Problem details:
From the line with "### What did the runs show of the hardware?" through the line with "Small loads cost", repeat the entries verbatim, both end lines included, and add nothing.

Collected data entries
▶
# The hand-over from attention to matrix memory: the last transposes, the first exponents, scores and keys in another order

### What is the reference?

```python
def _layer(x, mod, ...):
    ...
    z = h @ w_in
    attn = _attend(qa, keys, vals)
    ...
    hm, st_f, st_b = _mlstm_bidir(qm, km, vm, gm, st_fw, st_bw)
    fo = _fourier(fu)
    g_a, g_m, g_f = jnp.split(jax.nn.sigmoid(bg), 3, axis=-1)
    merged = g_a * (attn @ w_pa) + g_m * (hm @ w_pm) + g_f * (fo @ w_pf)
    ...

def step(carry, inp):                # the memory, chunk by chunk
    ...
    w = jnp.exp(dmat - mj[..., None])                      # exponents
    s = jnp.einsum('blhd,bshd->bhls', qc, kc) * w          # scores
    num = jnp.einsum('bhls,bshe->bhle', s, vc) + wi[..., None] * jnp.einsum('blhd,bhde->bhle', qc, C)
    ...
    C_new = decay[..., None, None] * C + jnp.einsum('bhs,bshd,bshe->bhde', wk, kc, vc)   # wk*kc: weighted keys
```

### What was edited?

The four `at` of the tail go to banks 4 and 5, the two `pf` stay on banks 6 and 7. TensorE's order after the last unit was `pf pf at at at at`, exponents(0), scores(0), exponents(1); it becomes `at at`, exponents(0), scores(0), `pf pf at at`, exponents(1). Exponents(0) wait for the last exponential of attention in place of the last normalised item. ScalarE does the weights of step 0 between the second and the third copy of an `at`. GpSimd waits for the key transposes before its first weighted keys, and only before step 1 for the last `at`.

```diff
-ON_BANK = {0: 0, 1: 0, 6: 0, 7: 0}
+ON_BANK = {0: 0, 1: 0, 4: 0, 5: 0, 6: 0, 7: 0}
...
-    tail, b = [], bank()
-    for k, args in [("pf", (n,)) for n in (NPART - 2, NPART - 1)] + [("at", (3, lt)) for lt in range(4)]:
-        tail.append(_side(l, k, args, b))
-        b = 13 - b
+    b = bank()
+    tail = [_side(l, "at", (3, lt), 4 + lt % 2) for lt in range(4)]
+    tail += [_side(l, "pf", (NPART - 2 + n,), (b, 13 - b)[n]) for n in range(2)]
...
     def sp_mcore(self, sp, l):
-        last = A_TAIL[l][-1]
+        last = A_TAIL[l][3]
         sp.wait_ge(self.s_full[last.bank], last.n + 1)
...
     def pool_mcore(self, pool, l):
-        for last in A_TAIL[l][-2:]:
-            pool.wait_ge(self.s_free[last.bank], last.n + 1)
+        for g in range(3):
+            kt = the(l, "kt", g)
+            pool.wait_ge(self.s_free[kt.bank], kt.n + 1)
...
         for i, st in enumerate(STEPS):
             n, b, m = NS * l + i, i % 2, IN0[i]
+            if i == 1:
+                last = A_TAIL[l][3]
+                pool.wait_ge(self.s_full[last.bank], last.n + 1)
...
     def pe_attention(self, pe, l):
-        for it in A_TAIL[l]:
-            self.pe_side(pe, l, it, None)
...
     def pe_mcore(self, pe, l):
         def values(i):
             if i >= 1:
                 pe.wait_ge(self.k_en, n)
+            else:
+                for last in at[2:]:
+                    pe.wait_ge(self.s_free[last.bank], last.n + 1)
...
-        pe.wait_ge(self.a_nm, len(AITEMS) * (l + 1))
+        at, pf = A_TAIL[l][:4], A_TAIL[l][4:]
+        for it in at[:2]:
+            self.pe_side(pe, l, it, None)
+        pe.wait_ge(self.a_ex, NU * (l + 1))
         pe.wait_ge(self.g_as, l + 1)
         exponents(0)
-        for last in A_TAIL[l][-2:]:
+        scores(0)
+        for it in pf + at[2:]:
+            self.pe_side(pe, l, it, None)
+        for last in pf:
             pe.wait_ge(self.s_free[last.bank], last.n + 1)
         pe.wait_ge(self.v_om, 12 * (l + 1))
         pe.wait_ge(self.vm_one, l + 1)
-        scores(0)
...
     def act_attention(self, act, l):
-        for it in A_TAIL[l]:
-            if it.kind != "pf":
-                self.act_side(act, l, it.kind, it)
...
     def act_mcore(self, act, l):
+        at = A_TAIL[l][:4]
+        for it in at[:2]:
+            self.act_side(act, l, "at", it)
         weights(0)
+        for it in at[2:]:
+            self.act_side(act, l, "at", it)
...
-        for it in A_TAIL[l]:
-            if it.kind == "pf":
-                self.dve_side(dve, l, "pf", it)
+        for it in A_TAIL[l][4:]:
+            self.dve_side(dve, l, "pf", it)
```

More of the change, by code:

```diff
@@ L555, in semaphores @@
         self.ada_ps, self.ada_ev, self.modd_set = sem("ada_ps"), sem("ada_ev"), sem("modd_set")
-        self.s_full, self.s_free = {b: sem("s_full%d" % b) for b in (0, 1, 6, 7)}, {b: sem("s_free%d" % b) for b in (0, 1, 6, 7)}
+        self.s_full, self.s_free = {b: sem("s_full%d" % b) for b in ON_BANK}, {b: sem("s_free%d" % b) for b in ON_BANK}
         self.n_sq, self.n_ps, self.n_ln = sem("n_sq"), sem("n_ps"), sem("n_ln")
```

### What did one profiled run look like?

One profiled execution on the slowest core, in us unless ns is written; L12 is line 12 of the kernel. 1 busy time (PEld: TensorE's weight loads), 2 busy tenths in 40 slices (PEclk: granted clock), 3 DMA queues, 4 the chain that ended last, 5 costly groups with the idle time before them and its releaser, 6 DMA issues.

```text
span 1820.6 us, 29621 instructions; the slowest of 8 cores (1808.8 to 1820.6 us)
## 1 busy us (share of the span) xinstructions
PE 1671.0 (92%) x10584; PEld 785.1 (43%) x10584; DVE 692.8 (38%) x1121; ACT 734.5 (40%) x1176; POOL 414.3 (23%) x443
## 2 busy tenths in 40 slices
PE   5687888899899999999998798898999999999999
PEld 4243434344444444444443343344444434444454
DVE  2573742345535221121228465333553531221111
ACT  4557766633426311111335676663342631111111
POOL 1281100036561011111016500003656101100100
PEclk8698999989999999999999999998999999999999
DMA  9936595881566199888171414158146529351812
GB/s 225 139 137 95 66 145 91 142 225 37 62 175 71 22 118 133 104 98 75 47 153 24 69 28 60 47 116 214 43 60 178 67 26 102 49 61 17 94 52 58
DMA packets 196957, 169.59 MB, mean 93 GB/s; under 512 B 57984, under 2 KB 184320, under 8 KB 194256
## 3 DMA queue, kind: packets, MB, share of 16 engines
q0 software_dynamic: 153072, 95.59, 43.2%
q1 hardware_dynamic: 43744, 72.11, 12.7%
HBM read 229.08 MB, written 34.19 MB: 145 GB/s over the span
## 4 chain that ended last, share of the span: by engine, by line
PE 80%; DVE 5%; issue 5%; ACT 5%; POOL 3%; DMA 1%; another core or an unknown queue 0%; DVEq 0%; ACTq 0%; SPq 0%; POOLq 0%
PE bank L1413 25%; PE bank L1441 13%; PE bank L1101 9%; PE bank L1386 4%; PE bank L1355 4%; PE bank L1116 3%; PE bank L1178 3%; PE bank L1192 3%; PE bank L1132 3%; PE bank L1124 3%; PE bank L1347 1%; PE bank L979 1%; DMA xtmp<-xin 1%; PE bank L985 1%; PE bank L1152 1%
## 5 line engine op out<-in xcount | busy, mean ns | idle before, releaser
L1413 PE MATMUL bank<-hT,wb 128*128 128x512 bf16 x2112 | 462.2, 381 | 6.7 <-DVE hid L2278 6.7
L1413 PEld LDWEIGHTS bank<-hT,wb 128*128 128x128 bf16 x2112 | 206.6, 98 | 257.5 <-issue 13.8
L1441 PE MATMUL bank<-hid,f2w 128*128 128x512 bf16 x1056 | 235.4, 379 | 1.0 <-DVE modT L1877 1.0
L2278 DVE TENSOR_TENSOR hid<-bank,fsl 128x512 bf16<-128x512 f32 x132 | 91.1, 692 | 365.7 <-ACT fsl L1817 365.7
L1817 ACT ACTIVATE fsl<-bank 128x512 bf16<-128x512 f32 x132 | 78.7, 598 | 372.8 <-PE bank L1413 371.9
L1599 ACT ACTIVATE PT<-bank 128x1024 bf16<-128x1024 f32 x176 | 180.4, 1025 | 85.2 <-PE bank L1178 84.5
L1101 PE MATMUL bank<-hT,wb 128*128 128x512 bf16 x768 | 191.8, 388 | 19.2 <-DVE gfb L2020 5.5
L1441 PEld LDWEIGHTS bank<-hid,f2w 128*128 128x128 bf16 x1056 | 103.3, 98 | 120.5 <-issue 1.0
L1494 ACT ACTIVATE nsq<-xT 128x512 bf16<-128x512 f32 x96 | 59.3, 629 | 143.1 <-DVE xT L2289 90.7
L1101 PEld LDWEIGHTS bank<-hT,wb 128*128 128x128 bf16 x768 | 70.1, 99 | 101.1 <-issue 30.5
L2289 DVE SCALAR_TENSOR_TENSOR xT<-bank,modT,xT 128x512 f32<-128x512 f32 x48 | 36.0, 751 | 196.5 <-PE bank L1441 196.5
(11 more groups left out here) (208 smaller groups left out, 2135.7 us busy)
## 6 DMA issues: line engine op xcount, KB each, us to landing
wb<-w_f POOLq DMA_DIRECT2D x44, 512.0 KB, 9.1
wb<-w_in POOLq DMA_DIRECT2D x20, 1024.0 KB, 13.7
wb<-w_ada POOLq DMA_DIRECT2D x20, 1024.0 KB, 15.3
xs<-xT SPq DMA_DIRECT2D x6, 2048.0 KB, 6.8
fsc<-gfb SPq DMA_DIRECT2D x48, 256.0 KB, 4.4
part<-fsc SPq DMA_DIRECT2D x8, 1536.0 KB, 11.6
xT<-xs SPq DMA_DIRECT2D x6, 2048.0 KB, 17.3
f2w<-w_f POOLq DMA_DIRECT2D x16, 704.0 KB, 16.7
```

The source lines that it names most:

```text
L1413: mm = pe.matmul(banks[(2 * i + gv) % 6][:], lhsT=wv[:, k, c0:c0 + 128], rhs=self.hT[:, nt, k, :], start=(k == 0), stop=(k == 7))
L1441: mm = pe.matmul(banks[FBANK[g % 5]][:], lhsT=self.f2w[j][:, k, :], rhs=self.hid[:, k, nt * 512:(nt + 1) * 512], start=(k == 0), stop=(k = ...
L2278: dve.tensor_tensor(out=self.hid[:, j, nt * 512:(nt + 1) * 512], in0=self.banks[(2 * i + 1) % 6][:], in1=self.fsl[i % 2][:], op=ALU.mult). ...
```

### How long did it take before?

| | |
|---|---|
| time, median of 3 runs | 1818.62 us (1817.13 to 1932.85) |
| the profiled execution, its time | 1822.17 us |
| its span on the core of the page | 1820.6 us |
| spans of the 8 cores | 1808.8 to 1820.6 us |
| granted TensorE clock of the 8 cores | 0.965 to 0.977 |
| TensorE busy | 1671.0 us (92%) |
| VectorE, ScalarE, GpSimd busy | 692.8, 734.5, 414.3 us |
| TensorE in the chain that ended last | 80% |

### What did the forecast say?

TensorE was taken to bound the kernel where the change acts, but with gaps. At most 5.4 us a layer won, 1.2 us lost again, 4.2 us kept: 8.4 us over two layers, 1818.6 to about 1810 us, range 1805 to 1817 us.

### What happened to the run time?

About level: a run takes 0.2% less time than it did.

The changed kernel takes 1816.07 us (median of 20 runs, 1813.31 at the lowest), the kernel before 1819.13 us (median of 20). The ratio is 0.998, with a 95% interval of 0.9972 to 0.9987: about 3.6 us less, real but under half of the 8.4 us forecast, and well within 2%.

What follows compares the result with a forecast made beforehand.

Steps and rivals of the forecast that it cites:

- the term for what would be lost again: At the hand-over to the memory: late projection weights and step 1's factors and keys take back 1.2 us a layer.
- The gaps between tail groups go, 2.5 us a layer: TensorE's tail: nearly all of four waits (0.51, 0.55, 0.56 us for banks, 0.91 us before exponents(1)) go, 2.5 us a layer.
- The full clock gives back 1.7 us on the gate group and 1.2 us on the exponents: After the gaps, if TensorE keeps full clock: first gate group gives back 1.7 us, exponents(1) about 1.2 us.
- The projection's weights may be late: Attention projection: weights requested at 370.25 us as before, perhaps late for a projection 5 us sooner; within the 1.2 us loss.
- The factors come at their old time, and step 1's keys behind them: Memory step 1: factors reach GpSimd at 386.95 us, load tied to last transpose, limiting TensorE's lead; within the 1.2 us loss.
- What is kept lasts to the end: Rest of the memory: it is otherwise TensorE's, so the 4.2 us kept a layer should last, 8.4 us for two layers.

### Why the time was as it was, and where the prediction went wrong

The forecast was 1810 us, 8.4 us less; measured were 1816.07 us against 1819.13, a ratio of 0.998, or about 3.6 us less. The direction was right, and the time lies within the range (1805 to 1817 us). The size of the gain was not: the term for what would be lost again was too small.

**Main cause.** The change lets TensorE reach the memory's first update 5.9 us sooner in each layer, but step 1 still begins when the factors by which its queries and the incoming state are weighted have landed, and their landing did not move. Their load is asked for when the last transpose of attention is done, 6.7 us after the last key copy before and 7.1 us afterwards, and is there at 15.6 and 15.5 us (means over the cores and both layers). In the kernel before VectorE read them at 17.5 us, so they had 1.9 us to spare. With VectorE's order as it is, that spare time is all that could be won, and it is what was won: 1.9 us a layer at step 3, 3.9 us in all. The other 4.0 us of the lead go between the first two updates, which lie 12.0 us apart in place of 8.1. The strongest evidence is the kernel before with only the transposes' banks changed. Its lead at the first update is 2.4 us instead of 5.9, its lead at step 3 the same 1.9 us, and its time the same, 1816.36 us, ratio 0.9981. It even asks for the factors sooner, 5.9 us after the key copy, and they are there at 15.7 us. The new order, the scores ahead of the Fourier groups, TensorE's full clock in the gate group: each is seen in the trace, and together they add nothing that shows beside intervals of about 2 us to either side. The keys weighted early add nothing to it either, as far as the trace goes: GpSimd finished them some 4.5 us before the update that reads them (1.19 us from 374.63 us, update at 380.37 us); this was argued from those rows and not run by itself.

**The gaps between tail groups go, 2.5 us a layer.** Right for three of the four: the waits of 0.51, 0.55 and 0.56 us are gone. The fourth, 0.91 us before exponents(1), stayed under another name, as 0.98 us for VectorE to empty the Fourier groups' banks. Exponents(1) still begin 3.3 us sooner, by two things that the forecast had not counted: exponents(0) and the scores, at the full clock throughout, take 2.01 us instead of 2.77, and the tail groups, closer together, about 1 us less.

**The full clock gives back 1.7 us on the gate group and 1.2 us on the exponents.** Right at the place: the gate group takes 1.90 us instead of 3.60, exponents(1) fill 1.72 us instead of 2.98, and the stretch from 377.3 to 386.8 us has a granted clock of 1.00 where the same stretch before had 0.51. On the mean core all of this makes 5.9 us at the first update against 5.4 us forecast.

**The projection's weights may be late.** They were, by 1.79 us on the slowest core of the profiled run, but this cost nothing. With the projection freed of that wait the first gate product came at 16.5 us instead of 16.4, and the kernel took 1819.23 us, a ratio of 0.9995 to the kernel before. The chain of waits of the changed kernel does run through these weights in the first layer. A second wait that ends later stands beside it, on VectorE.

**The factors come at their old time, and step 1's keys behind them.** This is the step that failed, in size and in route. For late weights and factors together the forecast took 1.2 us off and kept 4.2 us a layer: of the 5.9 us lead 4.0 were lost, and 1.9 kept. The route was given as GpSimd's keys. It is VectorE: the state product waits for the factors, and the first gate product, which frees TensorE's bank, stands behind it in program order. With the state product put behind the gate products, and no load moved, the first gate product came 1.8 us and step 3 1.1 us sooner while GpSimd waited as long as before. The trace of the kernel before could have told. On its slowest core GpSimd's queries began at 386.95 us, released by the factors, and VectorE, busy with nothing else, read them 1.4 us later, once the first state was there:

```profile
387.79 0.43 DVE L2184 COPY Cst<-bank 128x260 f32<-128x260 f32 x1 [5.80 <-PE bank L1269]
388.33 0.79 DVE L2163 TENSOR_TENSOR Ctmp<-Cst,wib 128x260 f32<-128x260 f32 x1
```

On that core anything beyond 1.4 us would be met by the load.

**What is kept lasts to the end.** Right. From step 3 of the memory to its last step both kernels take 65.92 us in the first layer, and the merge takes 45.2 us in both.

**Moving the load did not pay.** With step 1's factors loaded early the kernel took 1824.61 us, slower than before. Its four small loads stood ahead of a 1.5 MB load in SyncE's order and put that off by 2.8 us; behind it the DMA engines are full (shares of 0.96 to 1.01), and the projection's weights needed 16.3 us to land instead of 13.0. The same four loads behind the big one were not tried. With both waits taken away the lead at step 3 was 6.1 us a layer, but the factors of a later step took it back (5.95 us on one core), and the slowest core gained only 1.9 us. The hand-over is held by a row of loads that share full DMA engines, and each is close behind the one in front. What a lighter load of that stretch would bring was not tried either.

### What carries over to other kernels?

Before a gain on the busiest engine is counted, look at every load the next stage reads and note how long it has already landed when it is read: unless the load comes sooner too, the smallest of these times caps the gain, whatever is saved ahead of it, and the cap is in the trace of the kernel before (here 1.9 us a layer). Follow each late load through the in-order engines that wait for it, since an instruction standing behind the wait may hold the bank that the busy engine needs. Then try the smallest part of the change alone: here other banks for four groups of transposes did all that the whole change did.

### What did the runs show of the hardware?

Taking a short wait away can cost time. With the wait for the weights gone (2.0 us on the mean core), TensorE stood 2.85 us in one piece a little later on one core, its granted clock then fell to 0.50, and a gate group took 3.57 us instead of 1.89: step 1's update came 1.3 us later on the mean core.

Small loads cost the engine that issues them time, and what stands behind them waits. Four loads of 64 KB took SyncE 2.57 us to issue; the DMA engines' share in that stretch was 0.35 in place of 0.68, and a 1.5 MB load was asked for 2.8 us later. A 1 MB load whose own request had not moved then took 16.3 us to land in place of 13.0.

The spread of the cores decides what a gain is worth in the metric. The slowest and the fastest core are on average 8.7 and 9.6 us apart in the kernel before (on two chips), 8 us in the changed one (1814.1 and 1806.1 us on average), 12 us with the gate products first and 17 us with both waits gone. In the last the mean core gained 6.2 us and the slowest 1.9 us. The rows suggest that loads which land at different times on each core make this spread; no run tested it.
◀
Written solution:
### What did the runs show of the hardware?

Taking a short wait away can cost time. With the wait for the weights gone (2.0 us on the mean core), TensorE stood 2.85 us in one piece a little later on one core, its granted clock then fell to 0.50, and a gate group took 3.57 us instead of 1.89: step 1's update came 1.3 us later on the mean core.

Small loads cost the engine that issues them time, and what stands behind them waits. Four loads of 64 KB took SyncE 2.57 us to issue; the DMA engines' share in that stretch was 0.35 in place of 0.68, and a 1.5 MB load was asked for 2.8 us later. A 1 MB load whose own request had not moved then took 16.3 us to land in place of 13.0.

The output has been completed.